**THE TASK:**
Return only this: the line with "line 1601, in" and all the lines that follow it below, through the final one, exactly as they are.

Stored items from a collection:
■ ■ ■ ■ ■
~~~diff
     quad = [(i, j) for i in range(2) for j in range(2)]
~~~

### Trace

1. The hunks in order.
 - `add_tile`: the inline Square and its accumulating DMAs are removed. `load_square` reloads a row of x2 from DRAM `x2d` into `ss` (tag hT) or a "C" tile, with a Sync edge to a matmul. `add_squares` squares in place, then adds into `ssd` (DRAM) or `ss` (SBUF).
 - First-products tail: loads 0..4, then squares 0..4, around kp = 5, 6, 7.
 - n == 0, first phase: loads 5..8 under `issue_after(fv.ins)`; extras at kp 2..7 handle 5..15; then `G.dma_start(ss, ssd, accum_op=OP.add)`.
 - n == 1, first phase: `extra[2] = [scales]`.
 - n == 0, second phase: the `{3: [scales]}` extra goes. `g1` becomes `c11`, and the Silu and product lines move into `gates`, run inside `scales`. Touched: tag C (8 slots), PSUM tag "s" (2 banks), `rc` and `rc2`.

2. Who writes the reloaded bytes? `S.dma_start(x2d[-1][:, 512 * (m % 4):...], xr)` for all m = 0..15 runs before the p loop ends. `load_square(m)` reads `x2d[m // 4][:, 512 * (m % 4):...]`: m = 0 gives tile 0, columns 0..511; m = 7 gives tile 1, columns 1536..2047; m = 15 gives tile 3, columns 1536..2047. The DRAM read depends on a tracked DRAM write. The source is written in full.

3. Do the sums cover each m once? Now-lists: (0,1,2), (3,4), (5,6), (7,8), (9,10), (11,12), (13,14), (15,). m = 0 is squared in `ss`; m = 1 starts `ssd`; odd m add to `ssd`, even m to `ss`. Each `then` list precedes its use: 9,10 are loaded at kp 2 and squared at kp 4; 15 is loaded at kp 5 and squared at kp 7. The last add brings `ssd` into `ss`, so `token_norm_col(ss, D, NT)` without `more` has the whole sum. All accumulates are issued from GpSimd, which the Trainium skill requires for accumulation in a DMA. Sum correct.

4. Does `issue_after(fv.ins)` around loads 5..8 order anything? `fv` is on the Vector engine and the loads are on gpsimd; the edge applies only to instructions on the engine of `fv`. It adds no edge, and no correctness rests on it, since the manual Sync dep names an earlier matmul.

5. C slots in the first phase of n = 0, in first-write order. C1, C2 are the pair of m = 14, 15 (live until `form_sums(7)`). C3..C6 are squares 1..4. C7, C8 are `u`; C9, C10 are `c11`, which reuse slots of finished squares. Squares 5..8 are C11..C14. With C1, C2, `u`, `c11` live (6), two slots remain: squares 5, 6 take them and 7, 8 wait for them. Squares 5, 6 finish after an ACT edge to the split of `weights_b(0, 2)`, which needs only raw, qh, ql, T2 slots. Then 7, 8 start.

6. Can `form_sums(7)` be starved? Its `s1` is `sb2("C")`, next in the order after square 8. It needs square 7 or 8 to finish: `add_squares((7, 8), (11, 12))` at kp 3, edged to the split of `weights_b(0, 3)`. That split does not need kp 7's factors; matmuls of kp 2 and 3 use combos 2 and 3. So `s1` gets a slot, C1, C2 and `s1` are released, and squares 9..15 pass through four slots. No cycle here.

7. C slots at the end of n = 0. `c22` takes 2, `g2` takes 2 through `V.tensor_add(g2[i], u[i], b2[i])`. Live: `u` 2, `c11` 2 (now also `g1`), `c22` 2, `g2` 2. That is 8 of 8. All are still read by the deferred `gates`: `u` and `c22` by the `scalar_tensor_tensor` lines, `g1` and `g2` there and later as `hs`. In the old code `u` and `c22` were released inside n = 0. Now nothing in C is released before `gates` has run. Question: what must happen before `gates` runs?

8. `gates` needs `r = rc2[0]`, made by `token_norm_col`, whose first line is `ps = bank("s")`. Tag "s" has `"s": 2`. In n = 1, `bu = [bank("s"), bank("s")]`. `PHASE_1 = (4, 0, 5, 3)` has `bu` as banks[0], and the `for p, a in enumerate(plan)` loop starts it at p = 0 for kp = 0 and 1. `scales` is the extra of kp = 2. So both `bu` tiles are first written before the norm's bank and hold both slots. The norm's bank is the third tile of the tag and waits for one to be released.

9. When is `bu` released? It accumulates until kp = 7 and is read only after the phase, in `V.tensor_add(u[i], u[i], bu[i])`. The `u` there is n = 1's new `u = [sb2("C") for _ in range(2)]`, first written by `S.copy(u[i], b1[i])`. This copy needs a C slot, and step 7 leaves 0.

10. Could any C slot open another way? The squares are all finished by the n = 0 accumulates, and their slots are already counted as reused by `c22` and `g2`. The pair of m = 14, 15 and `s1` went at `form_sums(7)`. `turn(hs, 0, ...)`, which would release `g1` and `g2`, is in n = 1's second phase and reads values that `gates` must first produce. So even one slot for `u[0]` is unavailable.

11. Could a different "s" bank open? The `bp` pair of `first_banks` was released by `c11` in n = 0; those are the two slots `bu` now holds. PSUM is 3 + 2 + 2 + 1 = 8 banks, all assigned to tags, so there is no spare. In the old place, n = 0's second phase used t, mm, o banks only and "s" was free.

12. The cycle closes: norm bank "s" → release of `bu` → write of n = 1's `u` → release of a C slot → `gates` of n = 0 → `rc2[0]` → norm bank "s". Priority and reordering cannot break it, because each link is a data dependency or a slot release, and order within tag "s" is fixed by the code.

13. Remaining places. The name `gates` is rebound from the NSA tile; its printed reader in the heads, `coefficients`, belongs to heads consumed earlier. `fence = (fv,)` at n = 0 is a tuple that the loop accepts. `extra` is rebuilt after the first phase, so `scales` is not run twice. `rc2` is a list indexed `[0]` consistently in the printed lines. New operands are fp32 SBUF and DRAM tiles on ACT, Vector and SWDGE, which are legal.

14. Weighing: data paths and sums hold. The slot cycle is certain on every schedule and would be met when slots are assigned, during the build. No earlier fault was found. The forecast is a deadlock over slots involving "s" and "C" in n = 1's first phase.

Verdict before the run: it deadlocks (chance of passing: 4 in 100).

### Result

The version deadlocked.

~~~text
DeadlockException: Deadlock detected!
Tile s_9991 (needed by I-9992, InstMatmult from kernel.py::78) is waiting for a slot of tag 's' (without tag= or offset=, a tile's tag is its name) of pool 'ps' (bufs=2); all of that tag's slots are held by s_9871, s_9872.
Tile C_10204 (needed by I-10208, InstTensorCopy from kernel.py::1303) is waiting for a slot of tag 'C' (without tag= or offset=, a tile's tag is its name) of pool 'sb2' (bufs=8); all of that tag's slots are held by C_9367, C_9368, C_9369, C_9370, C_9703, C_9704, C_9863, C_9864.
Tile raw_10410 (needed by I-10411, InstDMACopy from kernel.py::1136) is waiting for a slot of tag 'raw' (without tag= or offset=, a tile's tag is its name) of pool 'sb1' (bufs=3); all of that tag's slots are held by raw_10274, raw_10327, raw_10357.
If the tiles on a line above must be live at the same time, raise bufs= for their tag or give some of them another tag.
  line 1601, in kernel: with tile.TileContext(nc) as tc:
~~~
■ ■ ■ ■ ■
**RESULT FOR THIS TASK:**
  line 1601, in kernel: with tile.TileContext(nc) as tc:
~~~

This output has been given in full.